## EXERCISE BRIEF
Below are some entries. Repeat exactly the lines from the one with "sb_norm_g: float32 [1, 64]" through the one with "-1774,13 +1780,15 @@", and only those.

═══

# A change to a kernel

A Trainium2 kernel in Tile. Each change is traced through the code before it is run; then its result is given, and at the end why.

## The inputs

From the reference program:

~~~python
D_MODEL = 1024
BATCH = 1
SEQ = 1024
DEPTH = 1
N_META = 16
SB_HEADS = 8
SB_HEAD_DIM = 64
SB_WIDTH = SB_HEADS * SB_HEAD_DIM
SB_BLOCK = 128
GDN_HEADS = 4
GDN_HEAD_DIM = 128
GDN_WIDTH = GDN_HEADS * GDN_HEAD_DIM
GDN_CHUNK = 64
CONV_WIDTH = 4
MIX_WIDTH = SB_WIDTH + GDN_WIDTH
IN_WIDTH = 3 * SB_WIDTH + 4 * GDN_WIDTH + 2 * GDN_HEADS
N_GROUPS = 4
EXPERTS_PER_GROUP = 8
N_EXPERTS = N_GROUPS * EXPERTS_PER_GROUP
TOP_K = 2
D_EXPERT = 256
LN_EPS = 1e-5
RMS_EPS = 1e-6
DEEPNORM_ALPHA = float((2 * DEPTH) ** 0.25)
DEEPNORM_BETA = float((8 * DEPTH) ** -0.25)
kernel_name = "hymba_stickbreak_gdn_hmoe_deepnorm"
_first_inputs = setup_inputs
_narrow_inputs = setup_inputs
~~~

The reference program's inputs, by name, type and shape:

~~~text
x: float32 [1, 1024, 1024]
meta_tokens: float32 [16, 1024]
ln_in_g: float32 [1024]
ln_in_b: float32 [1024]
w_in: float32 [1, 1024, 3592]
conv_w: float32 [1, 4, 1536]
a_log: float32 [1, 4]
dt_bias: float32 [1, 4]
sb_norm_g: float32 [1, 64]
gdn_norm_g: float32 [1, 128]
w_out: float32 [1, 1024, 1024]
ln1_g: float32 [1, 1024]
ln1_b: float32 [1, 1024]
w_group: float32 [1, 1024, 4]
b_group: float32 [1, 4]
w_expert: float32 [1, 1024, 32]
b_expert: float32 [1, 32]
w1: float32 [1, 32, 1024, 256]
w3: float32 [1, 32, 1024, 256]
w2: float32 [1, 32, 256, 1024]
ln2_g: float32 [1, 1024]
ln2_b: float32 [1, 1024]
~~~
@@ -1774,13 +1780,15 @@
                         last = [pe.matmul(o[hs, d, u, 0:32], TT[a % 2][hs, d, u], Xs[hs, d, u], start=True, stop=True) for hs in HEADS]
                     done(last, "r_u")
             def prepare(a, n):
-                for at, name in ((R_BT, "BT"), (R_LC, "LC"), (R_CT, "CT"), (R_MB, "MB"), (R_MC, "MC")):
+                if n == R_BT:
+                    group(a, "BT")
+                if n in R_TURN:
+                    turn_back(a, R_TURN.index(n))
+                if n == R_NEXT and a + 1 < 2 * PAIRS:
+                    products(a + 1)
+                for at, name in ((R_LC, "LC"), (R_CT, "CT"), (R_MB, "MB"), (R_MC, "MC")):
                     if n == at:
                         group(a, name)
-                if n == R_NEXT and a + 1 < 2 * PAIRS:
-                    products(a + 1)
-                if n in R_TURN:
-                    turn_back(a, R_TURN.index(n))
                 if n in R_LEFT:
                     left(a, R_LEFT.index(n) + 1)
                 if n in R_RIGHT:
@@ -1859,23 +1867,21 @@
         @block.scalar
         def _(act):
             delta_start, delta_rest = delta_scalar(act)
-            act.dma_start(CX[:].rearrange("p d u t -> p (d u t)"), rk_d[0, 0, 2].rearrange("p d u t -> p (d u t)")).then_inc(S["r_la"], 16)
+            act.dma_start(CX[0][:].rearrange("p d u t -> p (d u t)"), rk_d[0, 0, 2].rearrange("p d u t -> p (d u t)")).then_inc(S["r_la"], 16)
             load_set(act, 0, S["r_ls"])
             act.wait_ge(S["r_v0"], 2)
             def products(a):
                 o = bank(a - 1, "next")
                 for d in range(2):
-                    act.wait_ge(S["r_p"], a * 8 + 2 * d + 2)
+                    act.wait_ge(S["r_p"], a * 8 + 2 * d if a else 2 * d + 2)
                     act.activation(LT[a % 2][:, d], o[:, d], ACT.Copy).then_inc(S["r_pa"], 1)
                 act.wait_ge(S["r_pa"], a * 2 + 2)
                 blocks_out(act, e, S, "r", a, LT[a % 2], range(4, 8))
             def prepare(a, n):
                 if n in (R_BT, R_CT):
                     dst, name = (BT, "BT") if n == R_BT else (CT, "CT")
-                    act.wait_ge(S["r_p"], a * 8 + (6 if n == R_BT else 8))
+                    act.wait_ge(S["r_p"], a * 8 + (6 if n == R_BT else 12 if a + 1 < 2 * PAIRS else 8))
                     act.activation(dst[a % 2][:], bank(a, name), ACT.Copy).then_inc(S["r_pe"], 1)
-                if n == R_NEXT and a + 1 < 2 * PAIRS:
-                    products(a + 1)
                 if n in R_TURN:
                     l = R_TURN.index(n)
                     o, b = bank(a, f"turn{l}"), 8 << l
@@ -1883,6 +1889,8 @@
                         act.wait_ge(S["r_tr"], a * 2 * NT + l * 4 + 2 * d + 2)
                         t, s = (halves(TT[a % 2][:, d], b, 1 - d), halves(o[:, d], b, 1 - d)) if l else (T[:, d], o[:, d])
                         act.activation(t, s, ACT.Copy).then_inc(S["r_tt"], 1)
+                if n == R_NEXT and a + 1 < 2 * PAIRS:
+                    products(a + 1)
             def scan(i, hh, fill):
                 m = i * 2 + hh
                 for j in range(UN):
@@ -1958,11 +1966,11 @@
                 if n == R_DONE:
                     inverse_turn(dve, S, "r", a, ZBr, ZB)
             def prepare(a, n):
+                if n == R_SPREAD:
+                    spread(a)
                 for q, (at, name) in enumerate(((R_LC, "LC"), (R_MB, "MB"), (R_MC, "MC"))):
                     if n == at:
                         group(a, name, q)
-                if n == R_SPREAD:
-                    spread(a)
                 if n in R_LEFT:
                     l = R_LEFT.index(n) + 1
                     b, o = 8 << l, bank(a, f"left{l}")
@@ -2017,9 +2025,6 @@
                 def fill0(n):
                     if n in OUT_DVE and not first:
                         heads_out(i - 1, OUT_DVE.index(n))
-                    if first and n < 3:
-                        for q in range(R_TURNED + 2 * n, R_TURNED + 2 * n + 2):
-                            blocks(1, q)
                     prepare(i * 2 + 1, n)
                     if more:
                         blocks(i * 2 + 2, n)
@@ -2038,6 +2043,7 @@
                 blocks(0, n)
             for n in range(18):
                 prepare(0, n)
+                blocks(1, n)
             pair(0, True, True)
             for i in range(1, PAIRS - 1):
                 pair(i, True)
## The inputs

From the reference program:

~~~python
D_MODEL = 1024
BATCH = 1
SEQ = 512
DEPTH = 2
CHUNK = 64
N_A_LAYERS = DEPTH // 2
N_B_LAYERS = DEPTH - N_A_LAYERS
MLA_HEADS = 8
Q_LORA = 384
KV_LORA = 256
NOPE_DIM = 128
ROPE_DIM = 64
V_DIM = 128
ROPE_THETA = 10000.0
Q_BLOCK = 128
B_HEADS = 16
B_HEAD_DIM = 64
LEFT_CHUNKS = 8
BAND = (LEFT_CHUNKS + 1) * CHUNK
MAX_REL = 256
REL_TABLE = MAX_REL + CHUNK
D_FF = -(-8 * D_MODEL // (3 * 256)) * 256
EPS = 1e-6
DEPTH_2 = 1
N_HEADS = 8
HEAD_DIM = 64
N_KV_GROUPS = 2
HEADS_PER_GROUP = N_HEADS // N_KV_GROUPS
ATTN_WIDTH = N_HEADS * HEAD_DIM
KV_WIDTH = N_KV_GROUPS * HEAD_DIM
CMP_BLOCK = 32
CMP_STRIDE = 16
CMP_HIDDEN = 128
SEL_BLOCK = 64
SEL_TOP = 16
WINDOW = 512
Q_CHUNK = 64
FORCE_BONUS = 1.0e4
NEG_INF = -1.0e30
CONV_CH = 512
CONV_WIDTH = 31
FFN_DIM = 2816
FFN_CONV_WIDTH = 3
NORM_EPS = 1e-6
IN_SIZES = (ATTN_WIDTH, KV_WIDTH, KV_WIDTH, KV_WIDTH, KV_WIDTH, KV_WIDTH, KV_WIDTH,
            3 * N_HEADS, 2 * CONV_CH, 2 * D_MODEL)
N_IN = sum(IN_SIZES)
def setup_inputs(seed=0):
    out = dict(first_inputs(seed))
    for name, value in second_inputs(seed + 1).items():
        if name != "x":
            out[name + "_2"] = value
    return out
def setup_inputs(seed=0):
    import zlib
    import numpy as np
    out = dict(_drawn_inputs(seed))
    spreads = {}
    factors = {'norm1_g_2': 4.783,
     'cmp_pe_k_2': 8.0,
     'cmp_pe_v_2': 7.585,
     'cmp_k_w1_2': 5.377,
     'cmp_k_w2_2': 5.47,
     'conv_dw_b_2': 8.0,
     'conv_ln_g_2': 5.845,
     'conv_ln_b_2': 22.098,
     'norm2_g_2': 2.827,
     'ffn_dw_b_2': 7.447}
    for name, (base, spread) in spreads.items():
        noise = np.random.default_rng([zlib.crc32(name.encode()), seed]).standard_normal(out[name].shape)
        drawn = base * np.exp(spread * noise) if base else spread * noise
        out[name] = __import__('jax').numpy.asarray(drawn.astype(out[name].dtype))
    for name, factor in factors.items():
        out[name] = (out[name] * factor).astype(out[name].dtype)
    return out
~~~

═══

## ANSWER TO THE EXERCISE
sb_norm_g: float32 [1, 64]
gdn_norm_g: float32 [1, 128]
w_out: float32 [1, 1024, 1024]
ln1_g: float32 [1, 1024]
ln1_b: float32 [1, 1024]
w_group: float32 [1, 1024, 4]
b_group: float32 [1, 4]
w_expert: float32 [1, 1024, 32]
b_expert: float32 [1, 32]
w1: float32 [1, 32, 1024, 256]
w3: float32 [1, 32, 1024, 256]
w2: float32 [1, 32, 256, 1024]
ln2_g: float32 [1, 1024]
ln2_b: float32 [1, 1024]
~~~
@@ -1774,13 +1780,15 @@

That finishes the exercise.